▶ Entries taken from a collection
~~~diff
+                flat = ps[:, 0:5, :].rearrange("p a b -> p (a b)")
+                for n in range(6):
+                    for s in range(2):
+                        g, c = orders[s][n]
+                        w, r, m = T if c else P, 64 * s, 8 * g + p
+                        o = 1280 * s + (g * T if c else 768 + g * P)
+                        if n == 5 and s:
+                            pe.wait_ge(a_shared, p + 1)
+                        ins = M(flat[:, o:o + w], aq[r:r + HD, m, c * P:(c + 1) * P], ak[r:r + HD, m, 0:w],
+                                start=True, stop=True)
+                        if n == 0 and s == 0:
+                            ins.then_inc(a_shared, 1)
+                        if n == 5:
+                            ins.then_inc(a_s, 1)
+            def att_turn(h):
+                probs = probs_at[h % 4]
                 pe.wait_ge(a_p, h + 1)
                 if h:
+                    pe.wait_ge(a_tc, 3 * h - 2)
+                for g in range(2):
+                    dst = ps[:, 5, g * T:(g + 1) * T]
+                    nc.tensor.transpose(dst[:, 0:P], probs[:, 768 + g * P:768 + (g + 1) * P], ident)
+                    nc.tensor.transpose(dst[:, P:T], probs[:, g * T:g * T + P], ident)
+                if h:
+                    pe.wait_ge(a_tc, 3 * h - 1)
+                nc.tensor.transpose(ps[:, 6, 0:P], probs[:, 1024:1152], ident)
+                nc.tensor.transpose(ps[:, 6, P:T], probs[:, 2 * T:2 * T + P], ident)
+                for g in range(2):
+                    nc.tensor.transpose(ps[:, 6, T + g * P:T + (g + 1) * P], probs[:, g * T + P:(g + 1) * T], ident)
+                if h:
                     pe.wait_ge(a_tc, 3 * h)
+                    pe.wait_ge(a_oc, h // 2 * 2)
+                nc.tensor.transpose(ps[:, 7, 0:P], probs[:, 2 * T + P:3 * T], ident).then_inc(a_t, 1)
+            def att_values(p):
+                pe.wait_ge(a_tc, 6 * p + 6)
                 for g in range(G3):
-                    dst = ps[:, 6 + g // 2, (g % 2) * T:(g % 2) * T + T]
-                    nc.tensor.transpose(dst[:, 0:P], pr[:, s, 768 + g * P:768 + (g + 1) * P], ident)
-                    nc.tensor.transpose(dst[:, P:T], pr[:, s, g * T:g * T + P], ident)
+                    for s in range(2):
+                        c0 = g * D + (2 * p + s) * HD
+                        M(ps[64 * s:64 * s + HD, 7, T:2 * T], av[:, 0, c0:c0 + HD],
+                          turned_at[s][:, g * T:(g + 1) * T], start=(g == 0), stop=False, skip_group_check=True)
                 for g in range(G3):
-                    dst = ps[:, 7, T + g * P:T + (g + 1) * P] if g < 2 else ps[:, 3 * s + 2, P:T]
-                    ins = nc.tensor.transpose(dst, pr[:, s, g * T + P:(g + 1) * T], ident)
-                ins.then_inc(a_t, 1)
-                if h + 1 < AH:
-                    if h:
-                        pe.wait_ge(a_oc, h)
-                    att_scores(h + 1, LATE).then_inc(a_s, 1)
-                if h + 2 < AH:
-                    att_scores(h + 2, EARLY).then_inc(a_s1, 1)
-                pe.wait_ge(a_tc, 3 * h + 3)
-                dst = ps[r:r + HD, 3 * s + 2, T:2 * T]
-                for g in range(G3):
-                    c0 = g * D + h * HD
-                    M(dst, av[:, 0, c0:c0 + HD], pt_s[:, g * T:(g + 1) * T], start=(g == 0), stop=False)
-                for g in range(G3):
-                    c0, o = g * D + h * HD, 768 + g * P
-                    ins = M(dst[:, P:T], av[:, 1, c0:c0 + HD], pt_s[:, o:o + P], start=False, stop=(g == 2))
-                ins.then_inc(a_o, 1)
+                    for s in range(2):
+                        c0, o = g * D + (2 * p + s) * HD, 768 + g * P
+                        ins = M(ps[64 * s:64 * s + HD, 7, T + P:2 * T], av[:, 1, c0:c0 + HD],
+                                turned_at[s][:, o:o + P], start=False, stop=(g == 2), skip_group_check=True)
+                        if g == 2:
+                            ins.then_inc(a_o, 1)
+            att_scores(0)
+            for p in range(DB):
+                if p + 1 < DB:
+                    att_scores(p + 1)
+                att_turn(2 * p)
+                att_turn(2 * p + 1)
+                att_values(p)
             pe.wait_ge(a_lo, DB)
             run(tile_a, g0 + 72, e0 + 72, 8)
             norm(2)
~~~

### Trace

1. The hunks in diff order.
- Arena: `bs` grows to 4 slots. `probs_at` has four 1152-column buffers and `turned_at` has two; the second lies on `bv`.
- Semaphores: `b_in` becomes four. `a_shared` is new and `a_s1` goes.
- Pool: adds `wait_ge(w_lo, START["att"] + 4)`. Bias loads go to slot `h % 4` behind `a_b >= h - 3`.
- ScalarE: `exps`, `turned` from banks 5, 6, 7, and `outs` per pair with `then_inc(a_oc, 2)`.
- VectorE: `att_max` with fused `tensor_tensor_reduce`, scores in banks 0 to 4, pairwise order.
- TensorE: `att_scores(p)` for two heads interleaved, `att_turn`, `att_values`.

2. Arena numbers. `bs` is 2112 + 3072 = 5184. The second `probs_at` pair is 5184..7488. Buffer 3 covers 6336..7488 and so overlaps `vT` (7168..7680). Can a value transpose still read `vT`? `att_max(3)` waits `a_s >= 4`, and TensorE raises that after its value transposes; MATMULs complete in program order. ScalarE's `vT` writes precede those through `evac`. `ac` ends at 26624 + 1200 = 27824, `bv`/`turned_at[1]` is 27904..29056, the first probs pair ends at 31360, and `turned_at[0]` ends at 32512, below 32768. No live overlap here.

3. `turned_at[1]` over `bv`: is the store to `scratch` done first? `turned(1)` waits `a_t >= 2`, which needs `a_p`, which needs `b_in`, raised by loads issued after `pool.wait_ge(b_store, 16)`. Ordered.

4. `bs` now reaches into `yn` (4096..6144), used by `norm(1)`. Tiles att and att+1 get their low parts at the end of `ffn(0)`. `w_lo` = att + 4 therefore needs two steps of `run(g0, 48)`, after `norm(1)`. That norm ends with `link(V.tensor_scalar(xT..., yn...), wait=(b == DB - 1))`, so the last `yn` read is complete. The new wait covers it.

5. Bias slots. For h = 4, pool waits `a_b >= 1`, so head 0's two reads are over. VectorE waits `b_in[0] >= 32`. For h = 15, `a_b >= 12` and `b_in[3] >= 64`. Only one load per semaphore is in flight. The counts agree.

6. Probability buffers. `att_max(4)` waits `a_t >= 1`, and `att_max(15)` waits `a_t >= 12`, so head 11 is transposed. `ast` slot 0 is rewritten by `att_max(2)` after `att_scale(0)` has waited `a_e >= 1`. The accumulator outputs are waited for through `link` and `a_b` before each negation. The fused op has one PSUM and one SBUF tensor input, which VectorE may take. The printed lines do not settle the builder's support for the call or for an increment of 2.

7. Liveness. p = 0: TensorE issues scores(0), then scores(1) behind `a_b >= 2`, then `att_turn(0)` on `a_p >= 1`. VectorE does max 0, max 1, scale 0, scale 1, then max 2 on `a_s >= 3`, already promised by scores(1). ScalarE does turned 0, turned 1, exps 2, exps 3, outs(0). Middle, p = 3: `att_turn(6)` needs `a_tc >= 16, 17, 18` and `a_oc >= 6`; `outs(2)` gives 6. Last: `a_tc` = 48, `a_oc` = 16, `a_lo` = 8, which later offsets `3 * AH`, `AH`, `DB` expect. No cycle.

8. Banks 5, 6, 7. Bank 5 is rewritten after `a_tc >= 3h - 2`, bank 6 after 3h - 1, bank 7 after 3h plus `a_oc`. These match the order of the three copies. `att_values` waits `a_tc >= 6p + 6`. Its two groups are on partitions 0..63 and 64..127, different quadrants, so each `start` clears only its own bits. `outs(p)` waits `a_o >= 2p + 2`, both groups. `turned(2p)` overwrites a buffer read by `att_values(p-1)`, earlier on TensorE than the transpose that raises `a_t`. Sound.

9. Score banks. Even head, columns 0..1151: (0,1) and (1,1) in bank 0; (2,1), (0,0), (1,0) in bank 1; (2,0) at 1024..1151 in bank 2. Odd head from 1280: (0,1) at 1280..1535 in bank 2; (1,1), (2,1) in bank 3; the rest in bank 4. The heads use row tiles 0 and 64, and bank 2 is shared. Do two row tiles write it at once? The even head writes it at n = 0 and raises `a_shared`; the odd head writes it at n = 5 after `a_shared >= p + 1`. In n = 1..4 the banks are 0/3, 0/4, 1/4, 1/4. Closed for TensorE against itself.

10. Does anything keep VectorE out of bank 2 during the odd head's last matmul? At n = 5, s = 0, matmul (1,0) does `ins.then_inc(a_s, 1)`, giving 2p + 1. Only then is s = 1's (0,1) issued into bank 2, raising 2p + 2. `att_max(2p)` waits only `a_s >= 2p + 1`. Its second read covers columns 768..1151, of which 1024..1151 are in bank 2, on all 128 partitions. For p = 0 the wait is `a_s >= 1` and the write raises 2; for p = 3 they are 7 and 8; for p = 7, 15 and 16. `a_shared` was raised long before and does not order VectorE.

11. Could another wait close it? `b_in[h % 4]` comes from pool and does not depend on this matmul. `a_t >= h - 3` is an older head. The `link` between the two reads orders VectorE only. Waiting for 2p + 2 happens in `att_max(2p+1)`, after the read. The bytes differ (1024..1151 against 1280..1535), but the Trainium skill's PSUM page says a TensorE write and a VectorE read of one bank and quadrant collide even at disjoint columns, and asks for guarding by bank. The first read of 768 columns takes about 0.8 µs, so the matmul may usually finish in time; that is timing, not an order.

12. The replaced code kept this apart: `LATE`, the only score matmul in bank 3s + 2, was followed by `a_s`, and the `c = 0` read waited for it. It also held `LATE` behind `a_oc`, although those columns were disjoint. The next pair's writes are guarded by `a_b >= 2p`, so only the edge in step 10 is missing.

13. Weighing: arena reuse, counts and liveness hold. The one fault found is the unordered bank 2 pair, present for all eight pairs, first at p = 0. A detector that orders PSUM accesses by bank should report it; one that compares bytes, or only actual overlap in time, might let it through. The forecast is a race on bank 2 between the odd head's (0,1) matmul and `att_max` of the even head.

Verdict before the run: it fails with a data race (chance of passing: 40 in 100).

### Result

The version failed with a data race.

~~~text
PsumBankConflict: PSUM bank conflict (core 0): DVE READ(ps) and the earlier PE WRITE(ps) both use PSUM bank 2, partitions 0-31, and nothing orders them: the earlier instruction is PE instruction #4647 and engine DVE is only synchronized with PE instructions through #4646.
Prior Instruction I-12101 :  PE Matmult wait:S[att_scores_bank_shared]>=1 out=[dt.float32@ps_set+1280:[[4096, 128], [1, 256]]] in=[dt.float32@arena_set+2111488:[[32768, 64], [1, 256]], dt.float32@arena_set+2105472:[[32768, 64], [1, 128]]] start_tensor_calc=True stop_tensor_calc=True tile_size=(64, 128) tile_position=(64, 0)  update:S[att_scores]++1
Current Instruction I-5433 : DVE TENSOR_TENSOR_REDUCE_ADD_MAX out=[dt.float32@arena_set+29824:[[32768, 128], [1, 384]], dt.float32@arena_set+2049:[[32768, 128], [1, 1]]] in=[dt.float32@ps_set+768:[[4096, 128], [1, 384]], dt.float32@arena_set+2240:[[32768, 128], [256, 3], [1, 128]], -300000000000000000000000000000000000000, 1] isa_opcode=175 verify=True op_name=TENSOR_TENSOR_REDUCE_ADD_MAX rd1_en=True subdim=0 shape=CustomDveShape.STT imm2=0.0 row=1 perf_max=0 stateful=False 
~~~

▶ The task
All lines above between those holding "to 4 slots." and "per pair with", inclusive, must be set down unchanged, and no other line may be included.

▶ Response
- Arena: `bs` grows to 4 slots. `probs_at` has four 1152-column buffers and `turned_at` has two; the second lies on `bv`.
- Semaphores: `b_in` becomes four. `a_shared` is new and `a_s1` goes.
- Pool: adds `wait_ge(w_lo, START["att"] + 4)`. Bias loads go to slot `h % 4` behind `a_b >= h - 3`.
- ScalarE: `exps`, `turned` from banks 5, 6, 7, and `outs` per pair with `then_inc(a_oc, 2)`.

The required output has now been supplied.